## WHAT THE TASK REQUIRES:
From the listing below, copy only the lines running from the line that contains "z = quad(t, quadrant)" to the line that contains "bank, op).then_inc(fl_ok, 1)", both included.

STUDY MATERIAL below:

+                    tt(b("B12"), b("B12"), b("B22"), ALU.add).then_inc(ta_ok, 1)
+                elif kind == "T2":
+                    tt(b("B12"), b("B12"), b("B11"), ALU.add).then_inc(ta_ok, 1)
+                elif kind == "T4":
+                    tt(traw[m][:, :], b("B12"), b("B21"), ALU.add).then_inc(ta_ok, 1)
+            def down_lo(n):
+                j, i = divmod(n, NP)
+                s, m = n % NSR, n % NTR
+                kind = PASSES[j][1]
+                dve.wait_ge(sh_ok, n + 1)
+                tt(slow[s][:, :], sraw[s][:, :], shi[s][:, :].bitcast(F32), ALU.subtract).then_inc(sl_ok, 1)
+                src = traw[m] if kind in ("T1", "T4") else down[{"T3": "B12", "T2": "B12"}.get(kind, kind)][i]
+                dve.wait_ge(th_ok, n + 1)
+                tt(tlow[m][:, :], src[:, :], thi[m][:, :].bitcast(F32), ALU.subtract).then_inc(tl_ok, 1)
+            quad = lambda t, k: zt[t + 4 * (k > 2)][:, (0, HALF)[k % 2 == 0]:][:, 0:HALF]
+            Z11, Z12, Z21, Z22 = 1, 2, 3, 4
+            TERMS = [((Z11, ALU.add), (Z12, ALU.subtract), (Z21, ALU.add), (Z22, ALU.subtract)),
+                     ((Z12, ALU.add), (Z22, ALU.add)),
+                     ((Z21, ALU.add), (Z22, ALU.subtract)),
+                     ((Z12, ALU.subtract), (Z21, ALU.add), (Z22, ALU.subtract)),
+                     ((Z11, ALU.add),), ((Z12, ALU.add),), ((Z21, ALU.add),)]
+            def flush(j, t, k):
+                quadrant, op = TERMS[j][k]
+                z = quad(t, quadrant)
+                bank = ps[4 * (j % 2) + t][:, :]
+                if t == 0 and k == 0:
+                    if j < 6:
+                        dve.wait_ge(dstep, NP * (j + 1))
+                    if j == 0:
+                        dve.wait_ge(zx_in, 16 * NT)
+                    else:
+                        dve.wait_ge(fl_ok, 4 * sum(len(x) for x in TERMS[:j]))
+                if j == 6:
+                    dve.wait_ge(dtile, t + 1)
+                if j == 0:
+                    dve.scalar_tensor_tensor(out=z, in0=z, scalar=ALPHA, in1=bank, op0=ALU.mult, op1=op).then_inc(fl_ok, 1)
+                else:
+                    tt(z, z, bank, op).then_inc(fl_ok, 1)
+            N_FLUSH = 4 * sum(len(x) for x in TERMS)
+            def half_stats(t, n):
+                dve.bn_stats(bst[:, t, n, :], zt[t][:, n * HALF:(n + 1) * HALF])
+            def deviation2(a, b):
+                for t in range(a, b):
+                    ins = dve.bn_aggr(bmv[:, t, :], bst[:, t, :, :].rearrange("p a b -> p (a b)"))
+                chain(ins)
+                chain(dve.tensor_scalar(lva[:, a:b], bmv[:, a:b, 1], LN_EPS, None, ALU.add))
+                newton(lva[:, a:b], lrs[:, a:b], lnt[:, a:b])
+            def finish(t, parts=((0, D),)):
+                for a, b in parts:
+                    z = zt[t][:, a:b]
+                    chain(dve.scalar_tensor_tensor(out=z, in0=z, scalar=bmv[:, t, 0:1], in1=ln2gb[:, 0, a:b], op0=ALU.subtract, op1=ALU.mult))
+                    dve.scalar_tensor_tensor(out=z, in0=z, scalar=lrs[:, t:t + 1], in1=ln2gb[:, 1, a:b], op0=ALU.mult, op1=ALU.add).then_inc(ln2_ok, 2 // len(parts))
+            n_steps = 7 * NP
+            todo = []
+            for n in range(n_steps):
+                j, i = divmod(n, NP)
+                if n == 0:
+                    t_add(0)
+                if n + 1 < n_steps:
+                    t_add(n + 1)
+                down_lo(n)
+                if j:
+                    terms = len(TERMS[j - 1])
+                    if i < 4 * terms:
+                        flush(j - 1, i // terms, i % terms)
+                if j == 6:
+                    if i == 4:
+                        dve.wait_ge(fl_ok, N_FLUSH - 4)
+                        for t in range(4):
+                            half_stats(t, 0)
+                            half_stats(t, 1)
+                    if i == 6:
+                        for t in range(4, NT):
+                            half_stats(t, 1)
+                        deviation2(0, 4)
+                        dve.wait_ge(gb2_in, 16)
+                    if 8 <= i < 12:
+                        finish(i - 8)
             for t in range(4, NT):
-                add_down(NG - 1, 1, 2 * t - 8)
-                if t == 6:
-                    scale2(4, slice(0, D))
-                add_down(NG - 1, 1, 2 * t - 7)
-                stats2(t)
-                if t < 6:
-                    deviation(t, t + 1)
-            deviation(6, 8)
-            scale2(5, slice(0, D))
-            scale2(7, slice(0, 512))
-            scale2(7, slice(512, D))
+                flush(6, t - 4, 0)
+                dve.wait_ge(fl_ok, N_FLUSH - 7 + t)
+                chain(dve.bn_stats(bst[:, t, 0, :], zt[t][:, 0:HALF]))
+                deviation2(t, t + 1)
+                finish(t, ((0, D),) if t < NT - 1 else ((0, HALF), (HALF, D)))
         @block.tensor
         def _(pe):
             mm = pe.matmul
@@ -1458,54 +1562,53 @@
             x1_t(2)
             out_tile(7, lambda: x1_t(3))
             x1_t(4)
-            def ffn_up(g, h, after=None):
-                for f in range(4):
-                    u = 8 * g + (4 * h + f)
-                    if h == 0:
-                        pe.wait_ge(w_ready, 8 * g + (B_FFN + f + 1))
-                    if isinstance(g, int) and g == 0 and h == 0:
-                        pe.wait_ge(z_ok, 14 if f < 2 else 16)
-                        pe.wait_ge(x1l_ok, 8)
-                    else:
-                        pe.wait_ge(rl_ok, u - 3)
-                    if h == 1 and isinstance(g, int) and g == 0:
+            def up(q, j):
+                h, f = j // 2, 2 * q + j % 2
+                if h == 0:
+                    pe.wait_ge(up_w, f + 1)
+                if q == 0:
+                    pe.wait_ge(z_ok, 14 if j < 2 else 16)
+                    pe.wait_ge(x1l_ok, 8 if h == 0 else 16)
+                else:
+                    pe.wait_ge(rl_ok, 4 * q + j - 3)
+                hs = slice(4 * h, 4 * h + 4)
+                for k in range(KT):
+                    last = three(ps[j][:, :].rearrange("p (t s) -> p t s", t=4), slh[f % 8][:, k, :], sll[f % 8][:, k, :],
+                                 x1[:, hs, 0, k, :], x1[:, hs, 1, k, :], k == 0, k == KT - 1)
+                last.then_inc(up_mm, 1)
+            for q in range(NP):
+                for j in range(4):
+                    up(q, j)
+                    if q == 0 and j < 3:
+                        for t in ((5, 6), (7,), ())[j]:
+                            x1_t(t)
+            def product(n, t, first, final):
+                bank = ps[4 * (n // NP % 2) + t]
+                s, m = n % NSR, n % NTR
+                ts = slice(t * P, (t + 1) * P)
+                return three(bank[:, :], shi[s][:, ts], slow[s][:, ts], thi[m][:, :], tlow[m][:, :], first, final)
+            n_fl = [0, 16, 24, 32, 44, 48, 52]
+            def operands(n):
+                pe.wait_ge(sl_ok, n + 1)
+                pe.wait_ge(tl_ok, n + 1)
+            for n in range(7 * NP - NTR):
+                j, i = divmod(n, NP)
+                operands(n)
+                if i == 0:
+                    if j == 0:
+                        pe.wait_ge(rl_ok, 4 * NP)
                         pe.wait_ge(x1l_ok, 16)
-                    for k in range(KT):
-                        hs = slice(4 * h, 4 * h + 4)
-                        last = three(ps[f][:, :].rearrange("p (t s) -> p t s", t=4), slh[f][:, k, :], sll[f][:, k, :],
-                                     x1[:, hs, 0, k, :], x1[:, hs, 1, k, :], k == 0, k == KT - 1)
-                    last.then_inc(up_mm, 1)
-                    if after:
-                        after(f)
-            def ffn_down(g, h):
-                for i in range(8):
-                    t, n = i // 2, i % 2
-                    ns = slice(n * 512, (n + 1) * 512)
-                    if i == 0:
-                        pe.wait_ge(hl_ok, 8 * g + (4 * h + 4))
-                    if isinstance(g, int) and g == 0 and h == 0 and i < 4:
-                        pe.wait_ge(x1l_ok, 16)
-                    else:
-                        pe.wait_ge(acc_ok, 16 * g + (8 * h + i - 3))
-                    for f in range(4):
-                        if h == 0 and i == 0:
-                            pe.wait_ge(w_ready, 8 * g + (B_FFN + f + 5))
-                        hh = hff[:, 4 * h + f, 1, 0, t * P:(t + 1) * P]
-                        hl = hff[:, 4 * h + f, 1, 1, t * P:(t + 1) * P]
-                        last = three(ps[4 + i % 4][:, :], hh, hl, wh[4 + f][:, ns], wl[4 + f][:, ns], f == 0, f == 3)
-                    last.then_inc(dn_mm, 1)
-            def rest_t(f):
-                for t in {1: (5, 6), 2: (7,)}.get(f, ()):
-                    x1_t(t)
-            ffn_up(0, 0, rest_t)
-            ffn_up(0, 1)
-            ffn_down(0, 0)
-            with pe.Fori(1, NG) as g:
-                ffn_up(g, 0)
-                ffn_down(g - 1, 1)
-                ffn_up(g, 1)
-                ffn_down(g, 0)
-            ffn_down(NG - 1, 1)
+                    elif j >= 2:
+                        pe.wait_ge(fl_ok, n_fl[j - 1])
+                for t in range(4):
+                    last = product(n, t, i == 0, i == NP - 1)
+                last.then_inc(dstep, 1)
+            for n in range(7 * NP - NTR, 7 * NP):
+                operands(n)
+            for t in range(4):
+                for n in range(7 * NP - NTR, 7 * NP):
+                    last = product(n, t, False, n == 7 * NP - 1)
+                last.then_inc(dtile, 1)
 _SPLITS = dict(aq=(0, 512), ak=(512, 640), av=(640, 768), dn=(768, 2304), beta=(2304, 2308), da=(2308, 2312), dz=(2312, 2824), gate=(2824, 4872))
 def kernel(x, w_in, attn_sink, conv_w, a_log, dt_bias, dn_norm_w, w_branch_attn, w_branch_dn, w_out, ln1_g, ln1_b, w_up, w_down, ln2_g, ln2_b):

End of STUDY MATERIAL.

## COMPLETED EXERCISE:
+                z = quad(t, quadrant)
+                bank = ps[4 * (j % 2) + t][:, :]
+                if t == 0 and k == 0:
+                    if j < 6:
+                        dve.wait_ge(dstep, NP * (j + 1))
+                    if j == 0:
+                        dve.wait_ge(zx_in, 16 * NT)
+                    else:
+                        dve.wait_ge(fl_ok, 4 * sum(len(x) for x in TERMS[:j]))
+                if j == 6:
+                    dve.wait_ge(dtile, t + 1)
+                if j == 0:
+                    dve.scalar_tensor_tensor(out=z, in0=z, scalar=ALPHA, in1=bank, op0=ALU.mult, op1=op).then_inc(fl_ok, 1)
+                else:
+                    tt(z, z, bank, op).then_inc(fl_ok, 1)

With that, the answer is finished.